DATA FOR ANALYSIS START
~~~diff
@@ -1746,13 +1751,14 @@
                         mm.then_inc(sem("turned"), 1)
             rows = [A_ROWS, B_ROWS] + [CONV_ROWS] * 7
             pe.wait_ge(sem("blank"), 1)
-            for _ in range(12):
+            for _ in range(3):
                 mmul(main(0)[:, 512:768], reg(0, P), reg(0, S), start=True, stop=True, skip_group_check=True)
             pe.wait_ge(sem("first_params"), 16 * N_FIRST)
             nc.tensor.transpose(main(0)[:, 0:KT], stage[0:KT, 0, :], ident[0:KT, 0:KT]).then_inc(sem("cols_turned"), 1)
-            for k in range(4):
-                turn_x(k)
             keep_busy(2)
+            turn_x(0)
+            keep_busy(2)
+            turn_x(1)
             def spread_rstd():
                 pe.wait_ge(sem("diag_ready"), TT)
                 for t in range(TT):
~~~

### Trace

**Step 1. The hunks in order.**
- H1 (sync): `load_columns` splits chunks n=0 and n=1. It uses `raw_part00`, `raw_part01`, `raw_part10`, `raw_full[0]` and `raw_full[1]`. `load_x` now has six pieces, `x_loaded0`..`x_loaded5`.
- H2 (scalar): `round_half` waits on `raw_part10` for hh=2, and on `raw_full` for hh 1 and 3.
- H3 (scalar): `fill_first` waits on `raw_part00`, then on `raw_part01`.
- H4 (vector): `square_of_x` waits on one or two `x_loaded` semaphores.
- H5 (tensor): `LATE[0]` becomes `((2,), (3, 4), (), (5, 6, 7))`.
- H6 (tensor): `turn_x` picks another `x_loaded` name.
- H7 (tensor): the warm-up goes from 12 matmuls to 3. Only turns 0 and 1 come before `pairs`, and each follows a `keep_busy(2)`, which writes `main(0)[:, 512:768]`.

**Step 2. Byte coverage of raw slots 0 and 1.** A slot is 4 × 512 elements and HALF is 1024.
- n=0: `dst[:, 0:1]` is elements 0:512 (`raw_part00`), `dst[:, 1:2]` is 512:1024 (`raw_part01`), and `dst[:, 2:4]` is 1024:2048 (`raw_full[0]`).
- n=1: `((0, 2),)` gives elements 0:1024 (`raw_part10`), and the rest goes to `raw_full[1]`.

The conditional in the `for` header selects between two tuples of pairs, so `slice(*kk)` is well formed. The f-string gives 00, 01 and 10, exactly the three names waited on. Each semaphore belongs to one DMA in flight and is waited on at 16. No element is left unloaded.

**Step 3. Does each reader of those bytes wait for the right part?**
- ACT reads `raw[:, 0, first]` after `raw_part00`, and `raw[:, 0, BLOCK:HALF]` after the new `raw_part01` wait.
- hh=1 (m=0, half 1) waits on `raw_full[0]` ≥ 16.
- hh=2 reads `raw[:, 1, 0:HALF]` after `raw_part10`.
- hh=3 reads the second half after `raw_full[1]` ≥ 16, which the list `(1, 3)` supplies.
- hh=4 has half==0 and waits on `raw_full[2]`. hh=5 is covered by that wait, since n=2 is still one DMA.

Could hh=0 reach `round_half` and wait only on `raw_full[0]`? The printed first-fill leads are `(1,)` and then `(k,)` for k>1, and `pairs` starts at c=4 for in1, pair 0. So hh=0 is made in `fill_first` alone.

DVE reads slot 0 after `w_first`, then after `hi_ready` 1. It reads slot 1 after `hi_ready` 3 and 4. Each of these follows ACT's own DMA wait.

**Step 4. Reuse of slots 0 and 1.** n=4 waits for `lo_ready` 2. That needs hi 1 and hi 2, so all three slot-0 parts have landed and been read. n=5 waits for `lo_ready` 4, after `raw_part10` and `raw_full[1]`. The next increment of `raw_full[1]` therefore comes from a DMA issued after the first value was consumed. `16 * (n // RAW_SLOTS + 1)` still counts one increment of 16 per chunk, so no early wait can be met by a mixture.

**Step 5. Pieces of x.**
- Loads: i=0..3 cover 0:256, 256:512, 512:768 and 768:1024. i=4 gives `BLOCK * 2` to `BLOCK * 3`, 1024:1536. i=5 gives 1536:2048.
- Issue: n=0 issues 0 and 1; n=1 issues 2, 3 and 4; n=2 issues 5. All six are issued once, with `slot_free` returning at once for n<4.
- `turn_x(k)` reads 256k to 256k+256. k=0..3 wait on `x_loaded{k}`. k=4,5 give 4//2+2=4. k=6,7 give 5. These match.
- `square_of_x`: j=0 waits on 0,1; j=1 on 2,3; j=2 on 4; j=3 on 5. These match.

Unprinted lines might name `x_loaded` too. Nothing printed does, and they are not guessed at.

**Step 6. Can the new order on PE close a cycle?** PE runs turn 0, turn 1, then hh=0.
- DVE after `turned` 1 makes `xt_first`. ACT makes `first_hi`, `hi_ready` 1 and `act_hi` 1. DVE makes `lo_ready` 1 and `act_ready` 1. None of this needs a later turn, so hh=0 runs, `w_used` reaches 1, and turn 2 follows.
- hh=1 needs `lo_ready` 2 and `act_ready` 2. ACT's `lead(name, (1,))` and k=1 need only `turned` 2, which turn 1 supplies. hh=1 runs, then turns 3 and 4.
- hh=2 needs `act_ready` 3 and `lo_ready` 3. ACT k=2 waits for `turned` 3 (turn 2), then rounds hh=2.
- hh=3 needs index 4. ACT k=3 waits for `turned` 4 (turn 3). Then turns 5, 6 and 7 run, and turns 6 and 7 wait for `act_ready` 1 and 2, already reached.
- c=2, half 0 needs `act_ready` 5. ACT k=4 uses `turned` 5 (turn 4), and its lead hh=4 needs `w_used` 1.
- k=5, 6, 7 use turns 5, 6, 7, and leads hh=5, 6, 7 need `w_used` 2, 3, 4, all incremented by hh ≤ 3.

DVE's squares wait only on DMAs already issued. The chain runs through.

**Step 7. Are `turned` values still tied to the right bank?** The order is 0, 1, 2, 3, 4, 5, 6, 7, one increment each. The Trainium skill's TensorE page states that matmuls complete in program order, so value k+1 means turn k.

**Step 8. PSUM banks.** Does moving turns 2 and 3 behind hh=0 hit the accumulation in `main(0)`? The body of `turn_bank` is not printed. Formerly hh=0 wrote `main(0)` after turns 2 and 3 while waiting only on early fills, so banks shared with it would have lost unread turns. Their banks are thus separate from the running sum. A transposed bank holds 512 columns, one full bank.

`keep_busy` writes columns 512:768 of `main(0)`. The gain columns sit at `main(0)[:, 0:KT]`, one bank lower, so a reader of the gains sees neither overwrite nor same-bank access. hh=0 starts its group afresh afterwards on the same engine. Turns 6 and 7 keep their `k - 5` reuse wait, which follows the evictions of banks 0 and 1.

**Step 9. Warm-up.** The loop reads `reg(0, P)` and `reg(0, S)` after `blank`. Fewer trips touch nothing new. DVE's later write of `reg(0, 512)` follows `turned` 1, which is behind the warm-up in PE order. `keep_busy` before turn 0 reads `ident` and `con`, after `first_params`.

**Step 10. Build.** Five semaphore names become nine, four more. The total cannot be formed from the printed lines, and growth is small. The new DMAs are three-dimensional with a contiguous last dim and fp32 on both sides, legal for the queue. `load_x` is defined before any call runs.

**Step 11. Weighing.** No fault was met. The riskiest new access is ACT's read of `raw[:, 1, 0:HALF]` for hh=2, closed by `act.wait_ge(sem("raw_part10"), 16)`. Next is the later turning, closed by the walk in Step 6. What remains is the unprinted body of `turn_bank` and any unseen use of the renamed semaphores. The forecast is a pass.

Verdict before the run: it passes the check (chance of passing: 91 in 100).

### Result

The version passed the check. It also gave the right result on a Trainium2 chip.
DATA FOR ANALYSIS END
- _TASK TO CARRY OUT_
Only the lines above starting at the one containing "- hh=2 reads" and ending at the one containing "- hh=4 has half==0", both included, are to be returned, exactly as they read.

- _RESULT FOR THIS TASK_
- hh=2 reads `raw[:, 1, 0:HALF]` after `raw_part10`.
- hh=3 reads the second half after `raw_full[1]` ≥ 16, which the list `(1, 3)` supplies.
- hh=4 has half==0 and waits on `raw_full[2]`. hh=5 is covered by that wait, since n=2 is still one DMA.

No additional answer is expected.